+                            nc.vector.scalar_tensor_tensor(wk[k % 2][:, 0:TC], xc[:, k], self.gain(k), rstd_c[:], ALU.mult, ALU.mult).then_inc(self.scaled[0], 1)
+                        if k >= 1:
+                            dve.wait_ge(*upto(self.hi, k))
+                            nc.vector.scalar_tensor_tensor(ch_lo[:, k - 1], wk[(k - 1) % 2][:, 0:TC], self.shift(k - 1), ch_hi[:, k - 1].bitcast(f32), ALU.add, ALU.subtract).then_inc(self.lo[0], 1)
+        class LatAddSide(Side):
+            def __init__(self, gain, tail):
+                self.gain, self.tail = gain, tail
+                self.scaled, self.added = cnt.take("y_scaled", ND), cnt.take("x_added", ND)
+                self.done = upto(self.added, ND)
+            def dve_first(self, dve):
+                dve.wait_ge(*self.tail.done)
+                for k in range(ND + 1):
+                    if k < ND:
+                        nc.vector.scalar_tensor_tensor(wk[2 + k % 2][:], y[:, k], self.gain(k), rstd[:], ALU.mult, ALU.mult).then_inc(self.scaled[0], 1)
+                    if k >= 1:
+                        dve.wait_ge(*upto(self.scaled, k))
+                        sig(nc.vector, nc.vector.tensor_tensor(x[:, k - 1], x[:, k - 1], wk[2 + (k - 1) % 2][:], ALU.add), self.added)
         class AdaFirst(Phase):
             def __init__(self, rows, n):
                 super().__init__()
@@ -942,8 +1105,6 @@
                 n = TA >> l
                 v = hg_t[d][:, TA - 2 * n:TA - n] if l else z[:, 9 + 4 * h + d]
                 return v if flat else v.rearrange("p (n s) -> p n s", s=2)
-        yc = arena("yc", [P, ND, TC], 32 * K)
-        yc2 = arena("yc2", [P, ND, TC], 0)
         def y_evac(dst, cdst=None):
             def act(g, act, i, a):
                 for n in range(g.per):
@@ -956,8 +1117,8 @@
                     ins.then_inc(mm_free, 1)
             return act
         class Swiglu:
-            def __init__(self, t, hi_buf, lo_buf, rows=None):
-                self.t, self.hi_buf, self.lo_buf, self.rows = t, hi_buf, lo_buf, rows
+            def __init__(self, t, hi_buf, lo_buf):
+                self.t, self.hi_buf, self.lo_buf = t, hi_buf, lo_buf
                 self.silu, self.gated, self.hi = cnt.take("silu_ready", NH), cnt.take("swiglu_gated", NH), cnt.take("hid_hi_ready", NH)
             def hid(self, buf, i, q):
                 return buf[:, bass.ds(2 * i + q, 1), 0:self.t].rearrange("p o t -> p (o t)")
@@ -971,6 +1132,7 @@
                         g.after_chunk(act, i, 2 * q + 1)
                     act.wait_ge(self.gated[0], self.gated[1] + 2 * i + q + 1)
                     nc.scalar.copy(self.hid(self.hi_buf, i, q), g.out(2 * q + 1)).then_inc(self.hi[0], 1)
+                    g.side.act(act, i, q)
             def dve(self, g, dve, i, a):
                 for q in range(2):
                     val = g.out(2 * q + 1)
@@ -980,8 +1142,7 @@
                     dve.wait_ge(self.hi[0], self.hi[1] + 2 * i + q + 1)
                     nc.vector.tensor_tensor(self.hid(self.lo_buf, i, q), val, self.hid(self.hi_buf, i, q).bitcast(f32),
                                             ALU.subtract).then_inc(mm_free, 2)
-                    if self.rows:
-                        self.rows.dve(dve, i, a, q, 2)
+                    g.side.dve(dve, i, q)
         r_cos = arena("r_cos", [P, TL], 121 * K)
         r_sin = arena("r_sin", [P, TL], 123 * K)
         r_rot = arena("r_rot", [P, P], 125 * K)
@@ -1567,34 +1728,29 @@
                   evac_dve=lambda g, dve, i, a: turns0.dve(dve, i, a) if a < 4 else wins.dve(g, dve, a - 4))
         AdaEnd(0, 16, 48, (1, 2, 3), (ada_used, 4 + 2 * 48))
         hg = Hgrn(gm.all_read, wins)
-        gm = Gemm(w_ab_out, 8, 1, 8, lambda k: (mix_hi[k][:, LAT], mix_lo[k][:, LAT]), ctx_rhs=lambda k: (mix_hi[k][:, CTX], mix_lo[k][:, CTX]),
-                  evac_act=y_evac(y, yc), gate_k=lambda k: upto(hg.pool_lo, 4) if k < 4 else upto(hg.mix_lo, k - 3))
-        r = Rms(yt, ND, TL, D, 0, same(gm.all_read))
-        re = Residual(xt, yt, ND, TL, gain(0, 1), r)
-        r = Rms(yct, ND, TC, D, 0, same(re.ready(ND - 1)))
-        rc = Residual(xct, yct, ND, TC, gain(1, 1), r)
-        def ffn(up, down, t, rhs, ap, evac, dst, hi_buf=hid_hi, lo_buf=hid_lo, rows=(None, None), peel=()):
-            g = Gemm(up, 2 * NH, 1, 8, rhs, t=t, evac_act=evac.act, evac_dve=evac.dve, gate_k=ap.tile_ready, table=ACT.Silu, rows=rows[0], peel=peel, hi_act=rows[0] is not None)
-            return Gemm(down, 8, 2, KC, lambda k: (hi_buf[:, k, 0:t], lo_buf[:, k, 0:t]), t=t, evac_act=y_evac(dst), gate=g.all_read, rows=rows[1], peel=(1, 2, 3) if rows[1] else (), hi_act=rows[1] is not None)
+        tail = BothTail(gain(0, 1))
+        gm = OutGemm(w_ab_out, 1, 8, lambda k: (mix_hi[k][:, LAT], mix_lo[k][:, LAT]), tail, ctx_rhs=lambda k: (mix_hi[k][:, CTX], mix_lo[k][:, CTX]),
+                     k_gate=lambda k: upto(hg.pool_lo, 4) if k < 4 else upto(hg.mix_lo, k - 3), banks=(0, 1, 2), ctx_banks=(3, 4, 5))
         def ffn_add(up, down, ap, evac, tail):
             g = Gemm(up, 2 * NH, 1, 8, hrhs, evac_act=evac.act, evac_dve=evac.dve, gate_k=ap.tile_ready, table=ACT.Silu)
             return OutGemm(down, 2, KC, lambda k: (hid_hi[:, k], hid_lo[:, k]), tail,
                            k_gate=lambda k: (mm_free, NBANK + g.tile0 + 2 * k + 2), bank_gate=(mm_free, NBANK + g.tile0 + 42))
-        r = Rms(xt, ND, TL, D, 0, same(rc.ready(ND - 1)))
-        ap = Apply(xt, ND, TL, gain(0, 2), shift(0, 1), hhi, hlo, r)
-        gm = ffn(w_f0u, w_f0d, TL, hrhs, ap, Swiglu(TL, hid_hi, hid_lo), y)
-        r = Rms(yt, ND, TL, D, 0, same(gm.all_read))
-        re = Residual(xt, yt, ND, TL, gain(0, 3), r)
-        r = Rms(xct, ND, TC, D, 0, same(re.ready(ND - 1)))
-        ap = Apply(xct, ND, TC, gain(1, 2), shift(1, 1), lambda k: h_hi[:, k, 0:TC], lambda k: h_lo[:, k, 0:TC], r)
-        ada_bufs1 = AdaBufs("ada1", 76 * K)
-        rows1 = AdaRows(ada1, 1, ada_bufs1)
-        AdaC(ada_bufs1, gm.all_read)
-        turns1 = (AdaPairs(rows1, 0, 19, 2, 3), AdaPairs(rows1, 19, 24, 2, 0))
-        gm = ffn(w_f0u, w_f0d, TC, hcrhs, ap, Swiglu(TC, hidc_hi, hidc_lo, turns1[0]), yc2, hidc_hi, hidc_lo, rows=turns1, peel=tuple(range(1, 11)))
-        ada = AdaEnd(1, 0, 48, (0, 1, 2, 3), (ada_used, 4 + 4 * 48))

### EXERCISE INSTRUCTIONS
From the records given above, copy all lines containing "OutGemm".

### SOLUTION FOR THIS PROBLEM
+        gm = OutGemm(w_ab_out, 1, 8, lambda k: (mix_hi[k][:, LAT], mix_lo[k][:, LAT]), tail, ctx_rhs=lambda k: (mix_hi[k][:, CTX], mix_lo[k][:, CTX]),
             return OutGemm(down, 2, KC, lambda k: (hid_hi[:, k], hid_lo[:, k]), tail,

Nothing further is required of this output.